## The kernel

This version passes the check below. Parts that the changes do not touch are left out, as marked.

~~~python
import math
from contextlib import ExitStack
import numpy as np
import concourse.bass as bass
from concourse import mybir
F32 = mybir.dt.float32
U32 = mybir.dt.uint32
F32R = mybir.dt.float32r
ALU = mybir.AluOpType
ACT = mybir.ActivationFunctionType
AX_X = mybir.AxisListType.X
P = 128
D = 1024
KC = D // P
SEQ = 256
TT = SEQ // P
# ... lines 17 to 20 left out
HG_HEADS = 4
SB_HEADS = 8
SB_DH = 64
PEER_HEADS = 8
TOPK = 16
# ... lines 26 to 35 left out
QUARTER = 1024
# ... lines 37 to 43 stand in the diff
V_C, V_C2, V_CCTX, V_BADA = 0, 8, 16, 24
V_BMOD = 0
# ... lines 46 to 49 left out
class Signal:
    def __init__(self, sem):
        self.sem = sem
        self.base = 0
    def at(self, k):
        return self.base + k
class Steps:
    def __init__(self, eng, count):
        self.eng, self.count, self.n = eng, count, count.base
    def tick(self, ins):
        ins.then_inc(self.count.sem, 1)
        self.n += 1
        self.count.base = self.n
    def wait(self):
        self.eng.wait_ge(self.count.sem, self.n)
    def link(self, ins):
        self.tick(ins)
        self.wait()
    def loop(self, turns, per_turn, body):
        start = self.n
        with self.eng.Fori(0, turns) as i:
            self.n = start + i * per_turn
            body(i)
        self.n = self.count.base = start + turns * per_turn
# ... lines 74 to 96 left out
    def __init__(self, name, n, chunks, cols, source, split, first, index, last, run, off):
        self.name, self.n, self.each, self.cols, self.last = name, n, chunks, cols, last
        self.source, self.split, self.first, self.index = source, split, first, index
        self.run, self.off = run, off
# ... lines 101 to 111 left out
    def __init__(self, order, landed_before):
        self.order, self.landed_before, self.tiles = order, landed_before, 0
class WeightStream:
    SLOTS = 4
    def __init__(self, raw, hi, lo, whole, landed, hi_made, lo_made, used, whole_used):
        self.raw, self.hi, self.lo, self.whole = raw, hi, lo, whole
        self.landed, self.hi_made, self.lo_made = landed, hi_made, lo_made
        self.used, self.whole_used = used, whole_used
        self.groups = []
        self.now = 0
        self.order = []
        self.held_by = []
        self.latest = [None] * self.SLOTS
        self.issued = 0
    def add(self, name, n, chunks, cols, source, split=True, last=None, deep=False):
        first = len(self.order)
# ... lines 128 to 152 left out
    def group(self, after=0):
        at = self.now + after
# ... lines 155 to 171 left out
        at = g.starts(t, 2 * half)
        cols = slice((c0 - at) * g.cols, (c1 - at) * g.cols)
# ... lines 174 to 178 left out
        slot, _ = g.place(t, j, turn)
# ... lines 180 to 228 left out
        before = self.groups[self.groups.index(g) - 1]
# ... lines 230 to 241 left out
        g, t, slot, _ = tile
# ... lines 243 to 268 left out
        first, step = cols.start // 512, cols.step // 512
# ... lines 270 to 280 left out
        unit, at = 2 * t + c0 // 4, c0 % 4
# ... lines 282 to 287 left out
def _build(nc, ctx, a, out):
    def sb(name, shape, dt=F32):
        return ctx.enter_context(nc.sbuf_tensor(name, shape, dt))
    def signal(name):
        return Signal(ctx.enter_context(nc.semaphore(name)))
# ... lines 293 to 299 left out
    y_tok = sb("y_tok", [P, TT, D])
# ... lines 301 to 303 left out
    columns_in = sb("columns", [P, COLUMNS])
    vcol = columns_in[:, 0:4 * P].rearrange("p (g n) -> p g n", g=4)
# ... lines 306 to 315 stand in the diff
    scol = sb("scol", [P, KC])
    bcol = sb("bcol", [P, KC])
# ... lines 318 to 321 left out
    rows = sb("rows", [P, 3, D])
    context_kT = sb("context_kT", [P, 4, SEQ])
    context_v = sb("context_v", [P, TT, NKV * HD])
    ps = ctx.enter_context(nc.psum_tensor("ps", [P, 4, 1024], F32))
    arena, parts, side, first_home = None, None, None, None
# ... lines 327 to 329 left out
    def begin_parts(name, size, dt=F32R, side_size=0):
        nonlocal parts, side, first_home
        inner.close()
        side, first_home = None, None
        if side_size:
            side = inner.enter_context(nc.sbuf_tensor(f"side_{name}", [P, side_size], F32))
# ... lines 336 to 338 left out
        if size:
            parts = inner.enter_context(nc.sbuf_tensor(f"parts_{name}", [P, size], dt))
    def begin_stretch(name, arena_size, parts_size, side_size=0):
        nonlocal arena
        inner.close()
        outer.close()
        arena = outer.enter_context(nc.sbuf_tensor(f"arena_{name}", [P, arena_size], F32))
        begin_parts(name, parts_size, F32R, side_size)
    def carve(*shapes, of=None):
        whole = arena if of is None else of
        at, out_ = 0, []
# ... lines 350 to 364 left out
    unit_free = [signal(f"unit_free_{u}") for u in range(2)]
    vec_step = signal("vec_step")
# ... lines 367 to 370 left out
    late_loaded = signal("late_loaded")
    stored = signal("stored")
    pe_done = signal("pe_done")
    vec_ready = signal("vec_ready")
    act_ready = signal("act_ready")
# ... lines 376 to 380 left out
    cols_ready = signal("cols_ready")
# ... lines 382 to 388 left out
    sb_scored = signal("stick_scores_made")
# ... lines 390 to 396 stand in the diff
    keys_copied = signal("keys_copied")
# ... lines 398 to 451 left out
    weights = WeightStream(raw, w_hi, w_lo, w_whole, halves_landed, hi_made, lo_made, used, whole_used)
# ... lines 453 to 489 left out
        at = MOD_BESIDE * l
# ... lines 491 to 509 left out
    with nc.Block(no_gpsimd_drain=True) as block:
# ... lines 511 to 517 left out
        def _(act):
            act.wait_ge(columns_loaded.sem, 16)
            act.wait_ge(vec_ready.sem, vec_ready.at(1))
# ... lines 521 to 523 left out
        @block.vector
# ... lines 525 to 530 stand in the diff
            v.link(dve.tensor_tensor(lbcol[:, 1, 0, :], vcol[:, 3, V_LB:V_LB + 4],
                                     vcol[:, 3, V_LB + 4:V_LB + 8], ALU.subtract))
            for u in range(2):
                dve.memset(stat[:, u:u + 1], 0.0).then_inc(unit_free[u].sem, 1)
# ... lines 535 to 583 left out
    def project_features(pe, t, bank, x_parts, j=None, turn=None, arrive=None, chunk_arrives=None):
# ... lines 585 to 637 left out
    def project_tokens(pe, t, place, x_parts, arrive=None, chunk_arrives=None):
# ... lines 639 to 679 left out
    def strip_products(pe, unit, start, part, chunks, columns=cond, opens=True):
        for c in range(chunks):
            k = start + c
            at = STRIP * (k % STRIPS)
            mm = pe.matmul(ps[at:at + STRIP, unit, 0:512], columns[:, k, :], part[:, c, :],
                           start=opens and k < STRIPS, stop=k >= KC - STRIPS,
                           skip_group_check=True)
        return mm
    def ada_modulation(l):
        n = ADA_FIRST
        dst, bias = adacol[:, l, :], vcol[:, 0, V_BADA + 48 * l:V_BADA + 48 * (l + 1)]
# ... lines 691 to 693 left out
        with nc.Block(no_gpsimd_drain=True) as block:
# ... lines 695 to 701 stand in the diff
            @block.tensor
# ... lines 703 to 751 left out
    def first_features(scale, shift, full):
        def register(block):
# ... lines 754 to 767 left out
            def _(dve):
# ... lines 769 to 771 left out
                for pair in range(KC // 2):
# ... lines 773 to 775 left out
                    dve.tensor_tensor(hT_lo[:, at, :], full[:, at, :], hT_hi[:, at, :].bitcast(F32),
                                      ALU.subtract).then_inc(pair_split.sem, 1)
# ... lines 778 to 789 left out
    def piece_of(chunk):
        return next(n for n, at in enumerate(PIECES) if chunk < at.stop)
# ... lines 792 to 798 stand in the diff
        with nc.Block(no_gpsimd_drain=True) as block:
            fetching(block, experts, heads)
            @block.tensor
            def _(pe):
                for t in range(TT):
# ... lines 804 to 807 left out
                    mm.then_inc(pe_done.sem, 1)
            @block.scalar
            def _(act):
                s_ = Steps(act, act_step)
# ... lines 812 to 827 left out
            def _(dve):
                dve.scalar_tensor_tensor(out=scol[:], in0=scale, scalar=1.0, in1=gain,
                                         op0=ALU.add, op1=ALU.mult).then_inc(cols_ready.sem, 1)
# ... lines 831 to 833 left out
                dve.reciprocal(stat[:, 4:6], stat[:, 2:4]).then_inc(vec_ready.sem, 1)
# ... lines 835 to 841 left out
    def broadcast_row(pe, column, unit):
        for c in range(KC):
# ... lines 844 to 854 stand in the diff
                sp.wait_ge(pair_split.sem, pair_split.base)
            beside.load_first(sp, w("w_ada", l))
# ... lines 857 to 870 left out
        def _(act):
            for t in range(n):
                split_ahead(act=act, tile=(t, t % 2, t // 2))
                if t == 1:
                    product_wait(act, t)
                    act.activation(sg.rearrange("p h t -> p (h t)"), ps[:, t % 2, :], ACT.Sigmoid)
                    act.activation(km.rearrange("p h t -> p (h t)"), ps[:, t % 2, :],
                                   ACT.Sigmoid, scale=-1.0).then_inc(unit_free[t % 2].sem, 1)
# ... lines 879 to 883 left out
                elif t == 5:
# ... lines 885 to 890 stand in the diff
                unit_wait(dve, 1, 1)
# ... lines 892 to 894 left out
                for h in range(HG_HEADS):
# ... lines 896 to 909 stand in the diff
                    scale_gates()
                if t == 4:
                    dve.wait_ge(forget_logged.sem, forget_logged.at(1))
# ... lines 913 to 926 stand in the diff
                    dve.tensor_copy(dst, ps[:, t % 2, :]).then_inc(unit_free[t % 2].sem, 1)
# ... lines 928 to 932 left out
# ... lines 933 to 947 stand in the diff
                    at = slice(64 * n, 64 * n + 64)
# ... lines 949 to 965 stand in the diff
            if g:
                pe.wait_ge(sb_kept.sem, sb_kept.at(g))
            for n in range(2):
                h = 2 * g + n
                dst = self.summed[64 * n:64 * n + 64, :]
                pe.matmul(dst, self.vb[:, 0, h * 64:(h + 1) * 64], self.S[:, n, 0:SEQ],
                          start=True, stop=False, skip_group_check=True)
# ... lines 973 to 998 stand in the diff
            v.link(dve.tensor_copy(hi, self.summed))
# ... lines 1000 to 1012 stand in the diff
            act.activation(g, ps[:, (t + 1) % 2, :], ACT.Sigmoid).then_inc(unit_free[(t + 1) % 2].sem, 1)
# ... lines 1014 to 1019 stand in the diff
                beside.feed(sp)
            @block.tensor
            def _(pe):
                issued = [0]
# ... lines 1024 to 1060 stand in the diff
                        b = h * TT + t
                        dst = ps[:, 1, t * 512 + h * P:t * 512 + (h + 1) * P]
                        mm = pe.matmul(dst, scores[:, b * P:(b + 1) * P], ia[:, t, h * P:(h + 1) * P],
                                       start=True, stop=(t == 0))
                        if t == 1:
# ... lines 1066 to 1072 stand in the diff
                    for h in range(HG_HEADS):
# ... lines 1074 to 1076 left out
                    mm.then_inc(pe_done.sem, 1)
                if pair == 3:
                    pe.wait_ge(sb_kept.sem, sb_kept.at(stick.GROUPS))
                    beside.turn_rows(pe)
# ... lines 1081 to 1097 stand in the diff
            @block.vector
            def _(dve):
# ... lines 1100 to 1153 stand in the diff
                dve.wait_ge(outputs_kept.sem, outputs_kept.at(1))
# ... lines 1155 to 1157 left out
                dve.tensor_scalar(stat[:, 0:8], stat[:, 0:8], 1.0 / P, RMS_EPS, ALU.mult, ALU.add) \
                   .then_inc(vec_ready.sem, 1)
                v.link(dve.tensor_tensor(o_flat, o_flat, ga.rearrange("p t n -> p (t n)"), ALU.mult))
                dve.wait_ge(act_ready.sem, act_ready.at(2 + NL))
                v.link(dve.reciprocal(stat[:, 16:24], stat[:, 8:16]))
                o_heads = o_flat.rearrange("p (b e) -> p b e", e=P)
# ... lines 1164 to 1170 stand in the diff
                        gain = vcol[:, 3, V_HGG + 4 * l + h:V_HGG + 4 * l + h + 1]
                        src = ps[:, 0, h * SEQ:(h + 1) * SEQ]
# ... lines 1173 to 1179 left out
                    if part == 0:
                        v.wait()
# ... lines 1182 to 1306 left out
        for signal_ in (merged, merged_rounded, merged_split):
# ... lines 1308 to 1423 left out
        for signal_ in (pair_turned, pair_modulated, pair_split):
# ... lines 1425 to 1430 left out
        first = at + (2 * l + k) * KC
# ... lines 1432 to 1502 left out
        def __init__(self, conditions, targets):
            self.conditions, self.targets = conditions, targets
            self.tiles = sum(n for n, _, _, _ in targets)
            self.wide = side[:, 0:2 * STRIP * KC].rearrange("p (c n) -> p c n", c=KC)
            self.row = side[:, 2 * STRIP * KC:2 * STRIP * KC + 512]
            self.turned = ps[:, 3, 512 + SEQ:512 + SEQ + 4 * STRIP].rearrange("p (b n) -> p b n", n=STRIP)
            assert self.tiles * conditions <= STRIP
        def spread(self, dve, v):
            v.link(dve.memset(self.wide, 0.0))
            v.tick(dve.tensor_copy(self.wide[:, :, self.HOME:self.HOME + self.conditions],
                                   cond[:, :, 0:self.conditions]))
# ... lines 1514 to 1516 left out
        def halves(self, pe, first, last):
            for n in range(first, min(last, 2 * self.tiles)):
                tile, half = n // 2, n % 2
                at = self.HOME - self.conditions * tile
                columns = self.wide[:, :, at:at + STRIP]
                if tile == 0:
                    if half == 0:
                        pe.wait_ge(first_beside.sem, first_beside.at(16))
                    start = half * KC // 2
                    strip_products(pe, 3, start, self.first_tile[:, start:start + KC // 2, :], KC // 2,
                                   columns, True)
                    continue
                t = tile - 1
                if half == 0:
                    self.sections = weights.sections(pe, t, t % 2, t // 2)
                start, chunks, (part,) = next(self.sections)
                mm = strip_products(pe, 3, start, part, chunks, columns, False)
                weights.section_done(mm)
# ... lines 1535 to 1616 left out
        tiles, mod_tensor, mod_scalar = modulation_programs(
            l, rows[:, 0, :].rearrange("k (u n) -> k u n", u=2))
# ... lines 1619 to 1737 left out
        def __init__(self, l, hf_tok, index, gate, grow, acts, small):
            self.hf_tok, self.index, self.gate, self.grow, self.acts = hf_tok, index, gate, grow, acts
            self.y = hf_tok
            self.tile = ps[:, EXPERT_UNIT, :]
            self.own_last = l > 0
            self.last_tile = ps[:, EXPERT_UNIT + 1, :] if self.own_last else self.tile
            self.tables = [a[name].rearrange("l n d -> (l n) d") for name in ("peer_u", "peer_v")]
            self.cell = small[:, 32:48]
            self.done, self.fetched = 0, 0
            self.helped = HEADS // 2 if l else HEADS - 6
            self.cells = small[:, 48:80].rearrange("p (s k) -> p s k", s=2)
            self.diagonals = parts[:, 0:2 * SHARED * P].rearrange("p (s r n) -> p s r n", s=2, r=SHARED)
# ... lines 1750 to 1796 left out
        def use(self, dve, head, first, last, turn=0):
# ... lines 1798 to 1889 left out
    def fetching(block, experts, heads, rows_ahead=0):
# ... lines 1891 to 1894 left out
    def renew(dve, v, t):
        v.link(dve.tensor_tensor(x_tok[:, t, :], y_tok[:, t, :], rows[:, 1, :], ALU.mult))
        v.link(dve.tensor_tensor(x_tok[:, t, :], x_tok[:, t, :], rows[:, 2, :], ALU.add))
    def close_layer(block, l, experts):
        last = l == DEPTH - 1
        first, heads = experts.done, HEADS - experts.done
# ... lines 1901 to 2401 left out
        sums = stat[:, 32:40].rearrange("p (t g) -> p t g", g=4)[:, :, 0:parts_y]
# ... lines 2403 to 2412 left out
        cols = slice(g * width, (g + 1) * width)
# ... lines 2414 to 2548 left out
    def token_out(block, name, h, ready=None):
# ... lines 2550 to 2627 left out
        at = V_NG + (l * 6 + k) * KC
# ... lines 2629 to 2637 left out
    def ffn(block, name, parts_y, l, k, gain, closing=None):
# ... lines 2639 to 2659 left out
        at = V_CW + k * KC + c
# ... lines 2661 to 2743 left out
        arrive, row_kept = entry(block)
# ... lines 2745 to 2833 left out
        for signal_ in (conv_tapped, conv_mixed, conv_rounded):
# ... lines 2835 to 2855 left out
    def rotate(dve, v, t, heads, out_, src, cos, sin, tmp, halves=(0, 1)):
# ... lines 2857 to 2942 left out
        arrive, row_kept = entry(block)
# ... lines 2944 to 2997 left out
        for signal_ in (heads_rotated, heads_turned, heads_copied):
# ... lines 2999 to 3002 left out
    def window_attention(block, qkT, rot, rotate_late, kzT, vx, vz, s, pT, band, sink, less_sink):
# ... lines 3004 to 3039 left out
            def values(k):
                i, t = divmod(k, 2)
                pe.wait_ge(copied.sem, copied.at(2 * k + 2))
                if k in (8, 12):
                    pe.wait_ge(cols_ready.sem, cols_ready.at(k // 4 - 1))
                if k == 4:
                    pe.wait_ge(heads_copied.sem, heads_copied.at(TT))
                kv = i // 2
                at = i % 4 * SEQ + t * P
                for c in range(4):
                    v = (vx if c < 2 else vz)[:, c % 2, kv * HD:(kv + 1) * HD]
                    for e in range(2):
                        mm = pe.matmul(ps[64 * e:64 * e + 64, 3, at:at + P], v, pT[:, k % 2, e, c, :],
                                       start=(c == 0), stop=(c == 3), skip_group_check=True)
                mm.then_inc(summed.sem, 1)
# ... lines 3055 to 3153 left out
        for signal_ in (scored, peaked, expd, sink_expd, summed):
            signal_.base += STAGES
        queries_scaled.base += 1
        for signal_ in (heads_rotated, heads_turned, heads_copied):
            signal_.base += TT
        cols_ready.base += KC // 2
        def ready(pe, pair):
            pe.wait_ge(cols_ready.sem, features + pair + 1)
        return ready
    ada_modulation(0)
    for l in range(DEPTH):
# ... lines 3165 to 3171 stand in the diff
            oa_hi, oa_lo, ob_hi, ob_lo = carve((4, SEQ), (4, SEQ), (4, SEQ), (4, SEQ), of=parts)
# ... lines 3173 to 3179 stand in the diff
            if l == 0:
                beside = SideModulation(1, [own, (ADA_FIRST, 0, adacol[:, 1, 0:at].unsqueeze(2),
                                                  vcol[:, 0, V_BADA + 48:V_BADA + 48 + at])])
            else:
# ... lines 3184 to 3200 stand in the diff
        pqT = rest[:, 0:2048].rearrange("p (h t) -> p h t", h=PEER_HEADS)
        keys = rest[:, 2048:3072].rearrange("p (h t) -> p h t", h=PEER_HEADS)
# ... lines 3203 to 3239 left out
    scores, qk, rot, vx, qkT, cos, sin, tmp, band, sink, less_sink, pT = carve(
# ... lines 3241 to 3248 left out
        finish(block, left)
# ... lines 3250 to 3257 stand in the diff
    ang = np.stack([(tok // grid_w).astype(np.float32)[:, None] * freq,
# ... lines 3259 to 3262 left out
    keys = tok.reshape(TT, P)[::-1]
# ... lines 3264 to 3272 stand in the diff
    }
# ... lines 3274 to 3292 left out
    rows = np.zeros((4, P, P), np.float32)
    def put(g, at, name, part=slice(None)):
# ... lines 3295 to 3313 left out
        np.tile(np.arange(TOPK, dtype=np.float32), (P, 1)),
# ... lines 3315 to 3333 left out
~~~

+++

• [Activity]:
Above are the records; copy exactly the lines from the line with "self.wide = side[:, 0:2" through the line with "self.turned = ps[:, 3, 512", both included.

• [Exercise result]:
            self.wide = side[:, 0:2 * STRIP * KC].rearrange("p (c n) -> p c n", c=KC)
            self.row = side[:, 2 * STRIP * KC:2 * STRIP * KC + 512]
            self.turned = ps[:, 3, 512 + SEQ:512 + SEQ + 4 * STRIP].rearrange("p (b n) -> p b n", n=STRIP)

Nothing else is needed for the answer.